Task goal: Go through the records and report each line in which the word "version" occurs.

Dataset items
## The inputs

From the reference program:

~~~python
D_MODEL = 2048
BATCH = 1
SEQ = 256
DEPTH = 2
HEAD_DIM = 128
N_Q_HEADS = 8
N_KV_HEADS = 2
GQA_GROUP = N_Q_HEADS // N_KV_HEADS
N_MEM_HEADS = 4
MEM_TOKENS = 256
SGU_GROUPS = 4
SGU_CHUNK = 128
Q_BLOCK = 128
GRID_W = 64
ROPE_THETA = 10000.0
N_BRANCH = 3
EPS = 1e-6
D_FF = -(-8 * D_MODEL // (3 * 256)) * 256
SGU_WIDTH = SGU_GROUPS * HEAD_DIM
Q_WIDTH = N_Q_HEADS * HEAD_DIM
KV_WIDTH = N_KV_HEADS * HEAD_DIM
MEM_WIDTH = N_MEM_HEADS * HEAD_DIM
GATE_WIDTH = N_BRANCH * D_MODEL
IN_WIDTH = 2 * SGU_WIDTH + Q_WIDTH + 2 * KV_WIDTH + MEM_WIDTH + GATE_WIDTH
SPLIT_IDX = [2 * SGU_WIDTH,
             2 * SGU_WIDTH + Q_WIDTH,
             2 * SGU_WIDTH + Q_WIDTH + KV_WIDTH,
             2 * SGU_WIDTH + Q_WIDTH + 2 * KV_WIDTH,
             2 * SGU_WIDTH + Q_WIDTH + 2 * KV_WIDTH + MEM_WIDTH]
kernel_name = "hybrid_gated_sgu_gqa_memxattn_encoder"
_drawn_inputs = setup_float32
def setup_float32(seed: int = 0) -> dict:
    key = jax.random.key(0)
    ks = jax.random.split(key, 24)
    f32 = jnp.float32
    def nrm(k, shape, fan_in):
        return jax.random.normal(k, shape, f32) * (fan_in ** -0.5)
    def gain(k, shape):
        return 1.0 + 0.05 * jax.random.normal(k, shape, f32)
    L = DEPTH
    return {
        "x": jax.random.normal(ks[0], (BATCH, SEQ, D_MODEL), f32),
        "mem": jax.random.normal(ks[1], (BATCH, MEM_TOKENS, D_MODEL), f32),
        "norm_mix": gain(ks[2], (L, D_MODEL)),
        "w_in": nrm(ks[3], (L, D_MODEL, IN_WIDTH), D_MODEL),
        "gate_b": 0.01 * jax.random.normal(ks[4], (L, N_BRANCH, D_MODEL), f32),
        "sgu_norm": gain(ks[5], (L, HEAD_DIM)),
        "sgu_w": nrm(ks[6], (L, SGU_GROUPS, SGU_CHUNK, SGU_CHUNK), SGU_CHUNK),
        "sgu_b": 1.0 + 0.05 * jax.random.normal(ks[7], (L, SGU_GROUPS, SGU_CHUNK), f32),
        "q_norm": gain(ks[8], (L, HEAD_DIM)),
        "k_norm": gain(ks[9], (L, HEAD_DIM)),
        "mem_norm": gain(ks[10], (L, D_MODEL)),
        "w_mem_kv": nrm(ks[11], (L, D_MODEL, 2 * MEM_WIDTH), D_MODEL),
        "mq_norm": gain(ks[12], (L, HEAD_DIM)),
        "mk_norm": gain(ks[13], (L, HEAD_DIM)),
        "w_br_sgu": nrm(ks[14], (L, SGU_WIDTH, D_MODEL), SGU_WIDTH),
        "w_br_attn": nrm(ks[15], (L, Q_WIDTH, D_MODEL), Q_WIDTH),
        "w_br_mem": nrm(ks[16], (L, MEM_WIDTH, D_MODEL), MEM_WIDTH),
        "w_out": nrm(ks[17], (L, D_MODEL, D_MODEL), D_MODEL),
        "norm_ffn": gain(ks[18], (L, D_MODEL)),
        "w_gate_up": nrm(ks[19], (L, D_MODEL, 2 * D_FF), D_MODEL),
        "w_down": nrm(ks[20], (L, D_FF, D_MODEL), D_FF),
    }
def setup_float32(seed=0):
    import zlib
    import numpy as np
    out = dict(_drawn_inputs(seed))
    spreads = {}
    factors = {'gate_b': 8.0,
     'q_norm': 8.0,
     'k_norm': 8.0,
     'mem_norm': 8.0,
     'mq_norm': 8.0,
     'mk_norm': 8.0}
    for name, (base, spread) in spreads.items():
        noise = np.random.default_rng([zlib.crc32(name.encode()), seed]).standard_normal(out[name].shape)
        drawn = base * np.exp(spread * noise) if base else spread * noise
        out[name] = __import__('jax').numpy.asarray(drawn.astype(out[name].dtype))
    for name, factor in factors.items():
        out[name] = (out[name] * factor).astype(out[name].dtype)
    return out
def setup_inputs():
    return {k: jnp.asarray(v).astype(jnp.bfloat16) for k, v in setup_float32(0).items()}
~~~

---

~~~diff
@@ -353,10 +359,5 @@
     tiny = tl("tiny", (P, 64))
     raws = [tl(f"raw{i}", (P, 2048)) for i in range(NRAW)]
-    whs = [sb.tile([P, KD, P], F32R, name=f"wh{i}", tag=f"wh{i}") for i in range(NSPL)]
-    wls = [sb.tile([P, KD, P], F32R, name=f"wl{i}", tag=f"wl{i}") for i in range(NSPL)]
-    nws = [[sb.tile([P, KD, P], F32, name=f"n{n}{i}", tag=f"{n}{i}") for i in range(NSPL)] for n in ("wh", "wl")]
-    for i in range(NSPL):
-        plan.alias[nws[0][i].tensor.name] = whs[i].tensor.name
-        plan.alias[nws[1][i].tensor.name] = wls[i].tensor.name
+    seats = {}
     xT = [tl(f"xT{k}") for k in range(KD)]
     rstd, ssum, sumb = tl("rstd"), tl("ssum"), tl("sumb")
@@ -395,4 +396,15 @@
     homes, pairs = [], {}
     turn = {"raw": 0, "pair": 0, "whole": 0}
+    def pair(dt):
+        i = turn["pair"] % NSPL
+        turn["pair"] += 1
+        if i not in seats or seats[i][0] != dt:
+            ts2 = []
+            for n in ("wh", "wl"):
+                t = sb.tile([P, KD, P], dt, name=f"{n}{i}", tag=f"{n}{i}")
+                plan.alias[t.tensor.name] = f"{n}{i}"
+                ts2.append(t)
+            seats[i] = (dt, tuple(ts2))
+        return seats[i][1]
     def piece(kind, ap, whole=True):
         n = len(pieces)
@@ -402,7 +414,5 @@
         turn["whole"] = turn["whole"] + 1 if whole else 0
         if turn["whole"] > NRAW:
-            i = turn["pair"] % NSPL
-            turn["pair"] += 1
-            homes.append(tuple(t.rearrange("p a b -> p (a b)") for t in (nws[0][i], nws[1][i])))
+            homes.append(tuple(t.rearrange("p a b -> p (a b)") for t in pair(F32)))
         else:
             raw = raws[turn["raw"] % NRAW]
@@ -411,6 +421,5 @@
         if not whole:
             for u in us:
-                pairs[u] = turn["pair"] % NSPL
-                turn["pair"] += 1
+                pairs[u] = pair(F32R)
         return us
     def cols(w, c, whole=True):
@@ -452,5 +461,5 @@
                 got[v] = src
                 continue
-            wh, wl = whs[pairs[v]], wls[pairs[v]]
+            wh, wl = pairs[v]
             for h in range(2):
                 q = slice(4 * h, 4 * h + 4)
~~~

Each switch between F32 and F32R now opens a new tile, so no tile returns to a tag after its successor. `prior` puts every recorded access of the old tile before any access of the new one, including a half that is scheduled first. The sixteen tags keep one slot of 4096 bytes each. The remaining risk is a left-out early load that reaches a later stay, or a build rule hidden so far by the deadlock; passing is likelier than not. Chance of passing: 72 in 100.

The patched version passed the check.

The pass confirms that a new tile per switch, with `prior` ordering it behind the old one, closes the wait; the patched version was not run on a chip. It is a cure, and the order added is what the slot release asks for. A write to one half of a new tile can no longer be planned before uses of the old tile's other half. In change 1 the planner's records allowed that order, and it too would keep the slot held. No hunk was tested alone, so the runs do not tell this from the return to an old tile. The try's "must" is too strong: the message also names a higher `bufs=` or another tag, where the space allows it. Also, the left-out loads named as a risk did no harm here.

Result of this exercise:
The patched version passed the check.
The pass confirms that a new tile per switch, with `prior` ordering it behind the old one, closes the wait; the patched version was not run on a chip. It is a cure, and the order added is what the slot release asks for. A write to one half of a new tile can no longer be planned before uses of the old tile's other half. In change 1 the planner's records allowed that order, and it too would keep the slot held. No hunk was tested alone, so the runs do not tell this from the return to an old tile. The try's "must" is too strong: the message also names a higher `bufs=` or another tag, where the space allows it. Also, the left-out loads named as a risk did no harm here.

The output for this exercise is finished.